Your assignment: Among the records below, how many lines contain the word "rearrange"? The answer is a single number.

[Recorded data]
____________________

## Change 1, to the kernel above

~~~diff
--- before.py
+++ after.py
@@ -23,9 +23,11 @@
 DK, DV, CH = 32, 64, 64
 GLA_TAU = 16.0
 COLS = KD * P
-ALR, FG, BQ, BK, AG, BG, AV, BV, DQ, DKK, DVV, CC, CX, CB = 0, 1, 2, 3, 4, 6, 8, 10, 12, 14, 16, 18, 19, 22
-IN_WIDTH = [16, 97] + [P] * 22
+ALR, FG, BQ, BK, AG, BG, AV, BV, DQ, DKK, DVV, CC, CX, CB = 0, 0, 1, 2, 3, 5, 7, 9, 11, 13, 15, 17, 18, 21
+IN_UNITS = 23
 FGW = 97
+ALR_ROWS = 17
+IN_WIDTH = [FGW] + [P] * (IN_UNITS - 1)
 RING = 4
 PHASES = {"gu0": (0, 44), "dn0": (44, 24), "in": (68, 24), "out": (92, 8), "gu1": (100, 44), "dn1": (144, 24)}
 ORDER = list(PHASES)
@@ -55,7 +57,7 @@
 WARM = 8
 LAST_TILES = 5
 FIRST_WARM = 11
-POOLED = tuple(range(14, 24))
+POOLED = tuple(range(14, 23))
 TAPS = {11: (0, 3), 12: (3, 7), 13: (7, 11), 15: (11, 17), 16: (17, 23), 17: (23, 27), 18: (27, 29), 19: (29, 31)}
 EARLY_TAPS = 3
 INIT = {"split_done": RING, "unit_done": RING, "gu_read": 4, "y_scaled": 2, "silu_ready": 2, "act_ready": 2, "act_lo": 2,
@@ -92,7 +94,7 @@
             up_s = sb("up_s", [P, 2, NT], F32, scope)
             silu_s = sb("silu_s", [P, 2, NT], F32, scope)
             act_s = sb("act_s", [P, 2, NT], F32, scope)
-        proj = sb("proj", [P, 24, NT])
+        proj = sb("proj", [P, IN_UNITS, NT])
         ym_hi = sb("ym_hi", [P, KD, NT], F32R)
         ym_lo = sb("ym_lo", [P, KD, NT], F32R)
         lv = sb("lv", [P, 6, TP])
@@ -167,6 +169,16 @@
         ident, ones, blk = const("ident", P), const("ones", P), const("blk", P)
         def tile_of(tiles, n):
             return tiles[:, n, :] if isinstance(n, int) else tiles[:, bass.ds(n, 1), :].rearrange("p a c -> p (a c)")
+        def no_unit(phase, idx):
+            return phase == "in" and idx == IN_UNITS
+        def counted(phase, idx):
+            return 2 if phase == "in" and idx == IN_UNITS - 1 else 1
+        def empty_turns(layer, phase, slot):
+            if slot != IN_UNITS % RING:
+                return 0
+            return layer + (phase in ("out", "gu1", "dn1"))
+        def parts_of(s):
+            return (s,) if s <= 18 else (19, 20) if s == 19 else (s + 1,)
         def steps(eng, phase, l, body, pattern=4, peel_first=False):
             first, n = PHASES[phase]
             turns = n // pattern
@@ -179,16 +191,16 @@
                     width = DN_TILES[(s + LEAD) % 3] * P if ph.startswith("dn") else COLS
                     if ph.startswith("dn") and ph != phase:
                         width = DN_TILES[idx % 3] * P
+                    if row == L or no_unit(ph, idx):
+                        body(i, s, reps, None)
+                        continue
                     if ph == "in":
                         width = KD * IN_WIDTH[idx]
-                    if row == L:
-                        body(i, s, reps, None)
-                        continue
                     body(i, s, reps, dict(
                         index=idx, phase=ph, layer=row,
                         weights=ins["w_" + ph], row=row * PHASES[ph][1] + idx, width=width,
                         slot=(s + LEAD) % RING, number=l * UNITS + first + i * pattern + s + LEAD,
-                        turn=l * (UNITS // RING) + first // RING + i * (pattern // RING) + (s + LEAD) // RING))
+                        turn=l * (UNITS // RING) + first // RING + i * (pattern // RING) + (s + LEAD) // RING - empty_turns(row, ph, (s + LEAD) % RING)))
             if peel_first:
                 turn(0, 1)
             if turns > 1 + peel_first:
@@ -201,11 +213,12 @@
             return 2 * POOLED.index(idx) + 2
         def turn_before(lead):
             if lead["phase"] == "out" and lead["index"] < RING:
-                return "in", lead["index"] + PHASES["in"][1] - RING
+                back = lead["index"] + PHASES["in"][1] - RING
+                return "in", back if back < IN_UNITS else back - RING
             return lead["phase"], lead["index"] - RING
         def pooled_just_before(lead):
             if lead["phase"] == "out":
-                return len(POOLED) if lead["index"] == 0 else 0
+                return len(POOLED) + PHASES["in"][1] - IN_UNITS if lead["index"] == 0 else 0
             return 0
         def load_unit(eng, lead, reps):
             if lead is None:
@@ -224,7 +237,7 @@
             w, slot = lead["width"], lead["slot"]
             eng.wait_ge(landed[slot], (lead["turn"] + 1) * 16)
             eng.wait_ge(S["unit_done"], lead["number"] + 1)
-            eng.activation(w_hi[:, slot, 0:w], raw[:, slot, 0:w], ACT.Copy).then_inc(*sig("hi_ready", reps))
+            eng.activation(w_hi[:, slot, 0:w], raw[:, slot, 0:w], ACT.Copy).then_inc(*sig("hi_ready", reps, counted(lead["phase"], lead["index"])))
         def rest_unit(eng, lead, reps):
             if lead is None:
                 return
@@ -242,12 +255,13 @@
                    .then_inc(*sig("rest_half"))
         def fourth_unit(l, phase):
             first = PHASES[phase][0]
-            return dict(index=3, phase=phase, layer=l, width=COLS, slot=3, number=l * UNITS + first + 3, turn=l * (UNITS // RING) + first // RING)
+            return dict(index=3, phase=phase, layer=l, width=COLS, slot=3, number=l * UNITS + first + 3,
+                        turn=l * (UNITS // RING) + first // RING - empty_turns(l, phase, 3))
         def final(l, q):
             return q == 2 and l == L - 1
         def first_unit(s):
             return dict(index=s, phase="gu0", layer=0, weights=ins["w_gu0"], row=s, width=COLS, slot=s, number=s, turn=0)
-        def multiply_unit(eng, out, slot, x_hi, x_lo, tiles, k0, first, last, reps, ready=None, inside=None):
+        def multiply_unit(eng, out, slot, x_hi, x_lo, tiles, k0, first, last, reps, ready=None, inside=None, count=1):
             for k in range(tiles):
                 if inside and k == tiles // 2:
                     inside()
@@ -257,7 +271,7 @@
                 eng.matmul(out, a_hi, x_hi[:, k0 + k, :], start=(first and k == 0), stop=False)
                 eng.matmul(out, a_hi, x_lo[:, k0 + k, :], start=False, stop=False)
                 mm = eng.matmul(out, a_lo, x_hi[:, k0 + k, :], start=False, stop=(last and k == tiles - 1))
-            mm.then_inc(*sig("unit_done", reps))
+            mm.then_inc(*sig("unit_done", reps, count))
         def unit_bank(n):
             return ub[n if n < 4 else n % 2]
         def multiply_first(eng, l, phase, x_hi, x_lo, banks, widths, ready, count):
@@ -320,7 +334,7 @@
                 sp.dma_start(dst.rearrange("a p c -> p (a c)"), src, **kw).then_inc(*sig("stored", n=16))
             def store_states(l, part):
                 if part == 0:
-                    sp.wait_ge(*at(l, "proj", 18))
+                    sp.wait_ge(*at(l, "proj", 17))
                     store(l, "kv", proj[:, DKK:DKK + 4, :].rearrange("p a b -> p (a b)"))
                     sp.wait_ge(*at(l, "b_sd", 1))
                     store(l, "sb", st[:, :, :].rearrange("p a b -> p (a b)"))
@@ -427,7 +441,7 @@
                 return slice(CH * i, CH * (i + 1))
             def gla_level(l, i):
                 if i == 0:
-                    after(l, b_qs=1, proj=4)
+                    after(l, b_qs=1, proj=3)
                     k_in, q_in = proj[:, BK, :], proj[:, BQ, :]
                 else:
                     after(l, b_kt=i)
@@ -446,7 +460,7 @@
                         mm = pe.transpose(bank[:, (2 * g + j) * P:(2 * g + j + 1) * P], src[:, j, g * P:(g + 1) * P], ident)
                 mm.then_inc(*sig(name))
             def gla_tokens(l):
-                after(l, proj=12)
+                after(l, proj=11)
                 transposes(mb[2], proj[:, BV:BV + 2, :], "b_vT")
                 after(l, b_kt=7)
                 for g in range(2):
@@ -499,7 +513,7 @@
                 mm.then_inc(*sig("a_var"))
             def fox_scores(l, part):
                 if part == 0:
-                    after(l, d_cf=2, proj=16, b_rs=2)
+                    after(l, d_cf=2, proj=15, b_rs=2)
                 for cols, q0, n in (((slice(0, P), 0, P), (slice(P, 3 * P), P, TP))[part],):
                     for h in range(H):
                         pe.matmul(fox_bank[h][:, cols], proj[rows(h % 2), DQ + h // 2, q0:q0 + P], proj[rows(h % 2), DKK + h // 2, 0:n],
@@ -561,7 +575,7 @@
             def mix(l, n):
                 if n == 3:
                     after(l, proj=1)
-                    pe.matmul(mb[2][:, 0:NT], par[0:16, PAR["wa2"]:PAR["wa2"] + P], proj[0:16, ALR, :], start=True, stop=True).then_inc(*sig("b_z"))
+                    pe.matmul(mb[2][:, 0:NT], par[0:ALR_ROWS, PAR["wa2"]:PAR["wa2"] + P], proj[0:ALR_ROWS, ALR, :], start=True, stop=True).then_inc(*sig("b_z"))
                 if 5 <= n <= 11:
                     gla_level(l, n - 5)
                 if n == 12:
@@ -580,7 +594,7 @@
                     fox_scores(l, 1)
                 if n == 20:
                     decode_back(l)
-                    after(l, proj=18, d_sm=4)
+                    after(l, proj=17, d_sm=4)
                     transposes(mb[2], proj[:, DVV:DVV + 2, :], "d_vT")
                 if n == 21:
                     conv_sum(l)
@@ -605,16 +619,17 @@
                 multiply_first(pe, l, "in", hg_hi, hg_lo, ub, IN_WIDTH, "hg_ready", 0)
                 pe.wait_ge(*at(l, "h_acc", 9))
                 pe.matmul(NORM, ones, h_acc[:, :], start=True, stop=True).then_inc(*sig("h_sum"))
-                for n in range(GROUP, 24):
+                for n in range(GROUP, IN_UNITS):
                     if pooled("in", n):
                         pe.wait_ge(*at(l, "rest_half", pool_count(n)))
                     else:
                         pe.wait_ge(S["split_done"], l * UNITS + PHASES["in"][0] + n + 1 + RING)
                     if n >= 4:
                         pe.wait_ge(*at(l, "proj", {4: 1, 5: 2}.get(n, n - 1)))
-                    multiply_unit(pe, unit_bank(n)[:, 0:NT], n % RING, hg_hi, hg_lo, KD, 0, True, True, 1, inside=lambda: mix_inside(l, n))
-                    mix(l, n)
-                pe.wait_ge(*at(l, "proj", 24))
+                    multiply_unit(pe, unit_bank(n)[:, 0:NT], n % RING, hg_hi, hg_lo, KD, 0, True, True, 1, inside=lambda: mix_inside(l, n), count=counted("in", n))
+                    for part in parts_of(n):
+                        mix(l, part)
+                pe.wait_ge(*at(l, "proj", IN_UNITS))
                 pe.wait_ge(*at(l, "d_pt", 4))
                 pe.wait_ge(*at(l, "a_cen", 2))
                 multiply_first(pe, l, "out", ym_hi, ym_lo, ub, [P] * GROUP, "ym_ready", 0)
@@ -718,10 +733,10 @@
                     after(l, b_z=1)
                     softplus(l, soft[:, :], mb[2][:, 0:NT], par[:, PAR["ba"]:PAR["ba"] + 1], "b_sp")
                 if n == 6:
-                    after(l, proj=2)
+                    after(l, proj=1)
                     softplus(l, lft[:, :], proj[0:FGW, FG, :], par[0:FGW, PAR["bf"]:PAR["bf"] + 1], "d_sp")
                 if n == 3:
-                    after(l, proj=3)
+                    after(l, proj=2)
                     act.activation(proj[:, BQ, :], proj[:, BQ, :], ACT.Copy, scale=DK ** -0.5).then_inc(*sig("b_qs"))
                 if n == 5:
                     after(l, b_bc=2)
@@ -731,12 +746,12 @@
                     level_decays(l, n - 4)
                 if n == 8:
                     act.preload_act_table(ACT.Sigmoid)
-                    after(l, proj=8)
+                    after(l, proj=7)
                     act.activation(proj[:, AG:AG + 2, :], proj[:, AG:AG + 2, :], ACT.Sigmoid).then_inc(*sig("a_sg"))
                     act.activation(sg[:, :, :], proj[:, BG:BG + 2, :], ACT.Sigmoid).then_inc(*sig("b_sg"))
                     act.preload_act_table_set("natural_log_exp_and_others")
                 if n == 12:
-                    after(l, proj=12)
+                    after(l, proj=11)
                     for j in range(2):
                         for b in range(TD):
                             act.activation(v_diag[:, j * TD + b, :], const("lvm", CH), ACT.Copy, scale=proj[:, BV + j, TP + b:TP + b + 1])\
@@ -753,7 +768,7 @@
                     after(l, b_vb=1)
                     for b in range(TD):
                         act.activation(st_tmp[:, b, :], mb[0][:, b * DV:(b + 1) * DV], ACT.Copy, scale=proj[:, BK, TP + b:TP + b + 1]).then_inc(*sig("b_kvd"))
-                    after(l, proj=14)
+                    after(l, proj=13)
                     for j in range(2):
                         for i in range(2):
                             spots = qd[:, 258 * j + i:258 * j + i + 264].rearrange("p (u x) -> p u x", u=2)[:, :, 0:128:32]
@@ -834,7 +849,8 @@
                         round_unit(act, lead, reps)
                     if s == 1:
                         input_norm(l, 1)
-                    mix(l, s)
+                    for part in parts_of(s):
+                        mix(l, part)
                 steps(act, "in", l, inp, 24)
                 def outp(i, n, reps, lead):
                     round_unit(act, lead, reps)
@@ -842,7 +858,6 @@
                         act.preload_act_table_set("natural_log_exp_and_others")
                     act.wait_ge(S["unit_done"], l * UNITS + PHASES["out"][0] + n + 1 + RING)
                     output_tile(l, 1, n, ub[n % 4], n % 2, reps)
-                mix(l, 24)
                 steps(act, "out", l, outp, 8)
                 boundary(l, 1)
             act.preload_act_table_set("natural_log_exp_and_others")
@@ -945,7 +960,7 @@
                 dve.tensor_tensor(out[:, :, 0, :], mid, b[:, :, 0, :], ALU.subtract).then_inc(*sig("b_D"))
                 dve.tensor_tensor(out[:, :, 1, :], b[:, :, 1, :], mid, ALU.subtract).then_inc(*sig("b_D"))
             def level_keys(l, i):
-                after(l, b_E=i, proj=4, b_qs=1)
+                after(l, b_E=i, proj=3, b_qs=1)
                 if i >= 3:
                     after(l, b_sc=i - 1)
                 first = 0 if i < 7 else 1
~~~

____________________

Exercise result: 5